EXERCISE INSTRUCTIONS
The listing that follows should be duplicated character for character.
▶
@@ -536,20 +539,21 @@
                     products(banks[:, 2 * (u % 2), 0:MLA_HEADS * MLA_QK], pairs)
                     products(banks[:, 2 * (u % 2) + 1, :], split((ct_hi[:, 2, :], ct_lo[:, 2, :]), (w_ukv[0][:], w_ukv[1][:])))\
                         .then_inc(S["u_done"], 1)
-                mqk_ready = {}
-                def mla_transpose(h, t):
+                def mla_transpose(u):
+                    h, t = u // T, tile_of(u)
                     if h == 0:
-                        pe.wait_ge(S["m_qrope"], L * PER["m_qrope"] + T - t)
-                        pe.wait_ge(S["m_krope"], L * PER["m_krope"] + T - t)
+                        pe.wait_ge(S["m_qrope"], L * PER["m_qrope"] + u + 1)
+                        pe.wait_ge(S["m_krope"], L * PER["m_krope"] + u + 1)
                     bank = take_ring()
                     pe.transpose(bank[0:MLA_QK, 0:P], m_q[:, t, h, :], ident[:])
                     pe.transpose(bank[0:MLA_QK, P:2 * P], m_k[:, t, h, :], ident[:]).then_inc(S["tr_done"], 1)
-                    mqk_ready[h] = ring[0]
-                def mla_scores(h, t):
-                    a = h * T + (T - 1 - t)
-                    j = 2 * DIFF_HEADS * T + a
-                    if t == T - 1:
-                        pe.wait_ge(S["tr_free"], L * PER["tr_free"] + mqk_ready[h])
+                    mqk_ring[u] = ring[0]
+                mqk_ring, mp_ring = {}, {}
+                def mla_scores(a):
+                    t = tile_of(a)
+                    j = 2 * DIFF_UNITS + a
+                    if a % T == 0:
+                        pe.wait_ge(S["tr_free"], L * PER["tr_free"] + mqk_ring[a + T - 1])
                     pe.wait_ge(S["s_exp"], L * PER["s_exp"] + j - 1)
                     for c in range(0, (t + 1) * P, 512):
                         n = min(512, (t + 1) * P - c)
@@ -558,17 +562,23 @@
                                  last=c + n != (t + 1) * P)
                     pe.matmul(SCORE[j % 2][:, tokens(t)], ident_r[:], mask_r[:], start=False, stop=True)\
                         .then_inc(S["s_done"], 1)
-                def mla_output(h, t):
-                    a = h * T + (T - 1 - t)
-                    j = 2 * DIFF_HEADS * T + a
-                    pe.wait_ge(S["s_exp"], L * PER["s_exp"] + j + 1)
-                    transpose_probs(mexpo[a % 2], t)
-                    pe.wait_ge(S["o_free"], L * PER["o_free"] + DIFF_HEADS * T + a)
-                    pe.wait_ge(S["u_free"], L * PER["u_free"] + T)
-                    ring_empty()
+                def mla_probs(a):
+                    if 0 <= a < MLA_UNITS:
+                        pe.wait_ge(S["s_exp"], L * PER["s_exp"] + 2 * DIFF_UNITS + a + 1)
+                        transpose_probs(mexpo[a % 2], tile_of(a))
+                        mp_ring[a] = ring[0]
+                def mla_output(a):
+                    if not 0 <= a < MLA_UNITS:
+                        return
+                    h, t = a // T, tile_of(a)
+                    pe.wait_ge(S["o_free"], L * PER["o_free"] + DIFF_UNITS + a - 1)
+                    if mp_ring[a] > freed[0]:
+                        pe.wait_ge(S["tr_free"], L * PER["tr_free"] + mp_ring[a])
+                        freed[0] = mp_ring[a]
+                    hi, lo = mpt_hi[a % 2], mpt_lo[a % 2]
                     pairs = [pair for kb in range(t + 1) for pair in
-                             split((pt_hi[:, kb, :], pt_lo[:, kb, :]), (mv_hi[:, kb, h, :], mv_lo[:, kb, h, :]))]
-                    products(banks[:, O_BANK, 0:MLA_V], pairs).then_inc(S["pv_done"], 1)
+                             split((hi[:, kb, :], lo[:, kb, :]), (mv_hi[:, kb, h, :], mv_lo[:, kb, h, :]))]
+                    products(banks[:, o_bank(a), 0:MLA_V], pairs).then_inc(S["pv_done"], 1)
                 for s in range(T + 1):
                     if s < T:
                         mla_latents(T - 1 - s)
◀
RESPONSE TO THIS TASK
@@ -536,20 +539,21 @@
                     products(banks[:, 2 * (u % 2), 0:MLA_HEADS * MLA_QK], pairs)
                     products(banks[:, 2 * (u % 2) + 1, :], split((ct_hi[:, 2, :], ct_lo[:, 2, :]), (w_ukv[0][:], w_ukv[1][:])))\
                         .then_inc(S["u_done"], 1)
-                mqk_ready = {}
-                def mla_transpose(h, t):
+                def mla_transpose(u):
+                    h, t = u // T, tile_of(u)
                     if h == 0:
-                        pe.wait_ge(S["m_qrope"], L * PER["m_qrope"] + T - t)
-                        pe.wait_ge(S["m_krope"], L * PER["m_krope"] + T - t)
+                        pe.wait_ge(S["m_qrope"], L * PER["m_qrope"] + u + 1)
+                        pe.wait_ge(S["m_krope"], L * PER["m_krope"] + u + 1)
                     bank = take_ring()
                     pe.transpose(bank[0:MLA_QK, 0:P], m_q[:, t, h, :], ident[:])
                     pe.transpose(bank[0:MLA_QK, P:2 * P], m_k[:, t, h, :], ident[:]).then_inc(S["tr_done"], 1)
-                    mqk_ready[h] = ring[0]
-                def mla_scores(h, t):
-                    a = h * T + (T - 1 - t)
-                    j = 2 * DIFF_HEADS * T + a
-                    if t == T - 1:
-                        pe.wait_ge(S["tr_free"], L * PER["tr_free"] + mqk_ready[h])
+                    mqk_ring[u] = ring[0]
+                mqk_ring, mp_ring = {}, {}
+                def mla_scores(a):
+                    t = tile_of(a)
+                    j = 2 * DIFF_UNITS + a
+                    if a % T == 0:
+                        pe.wait_ge(S["tr_free"], L * PER["tr_free"] + mqk_ring[a + T - 1])
                     pe.wait_ge(S["s_exp"], L * PER["s_exp"] + j - 1)
                     for c in range(0, (t + 1) * P, 512):
                         n = min(512, (t + 1) * P - c)
@@ -558,17 +562,23 @@
                                  last=c + n != (t + 1) * P)
                     pe.matmul(SCORE[j % 2][:, tokens(t)], ident_r[:], mask_r[:], start=False, stop=True)\
                         .then_inc(S["s_done"], 1)
-                def mla_output(h, t):
-                    a = h * T + (T - 1 - t)
-                    j = 2 * DIFF_HEADS * T + a
-                    pe.wait_ge(S["s_exp"], L * PER["s_exp"] + j + 1)
-                    transpose_probs(mexpo[a % 2], t)
-                    pe.wait_ge(S["o_free"], L * PER["o_free"] + DIFF_HEADS * T + a)
-                    pe.wait_ge(S["u_free"], L * PER["u_free"] + T)
-                    ring_empty()
+                def mla_probs(a):
+                    if 0 <= a < MLA_UNITS:
+                        pe.wait_ge(S["s_exp"], L * PER["s_exp"] + 2 * DIFF_UNITS + a + 1)
+                        transpose_probs(mexpo[a % 2], tile_of(a))
+                        mp_ring[a] = ring[0]
+                def mla_output(a):
+                    if not 0 <= a < MLA_UNITS:
+                        return
+                    h, t = a // T, tile_of(a)
+                    pe.wait_ge(S["o_free"], L * PER["o_free"] + DIFF_UNITS + a - 1)
+                    if mp_ring[a] > freed[0]:
+                        pe.wait_ge(S["tr_free"], L * PER["tr_free"] + mp_ring[a])
+                        freed[0] = mp_ring[a]
+                    hi, lo = mpt_hi[a % 2], mpt_lo[a % 2]
                     pairs = [pair for kb in range(t + 1) for pair in
-                             split((pt_hi[:, kb, :], pt_lo[:, kb, :]), (mv_hi[:, kb, h, :], mv_lo[:, kb, h, :]))]
-                    products(banks[:, O_BANK, 0:MLA_V], pairs).then_inc(S["pv_done"], 1)
+                             split((hi[:, kb, :], lo[:, kb, :]), (mv_hi[:, kb, h, :], mv_lo[:, kb, h, :]))]
+                    products(banks[:, o_bank(a), 0:MLA_V], pairs).then_inc(S["pv_done"], 1)
                 for s in range(T + 1):
                     if s < T:
                         mla_latents(T - 1 - s)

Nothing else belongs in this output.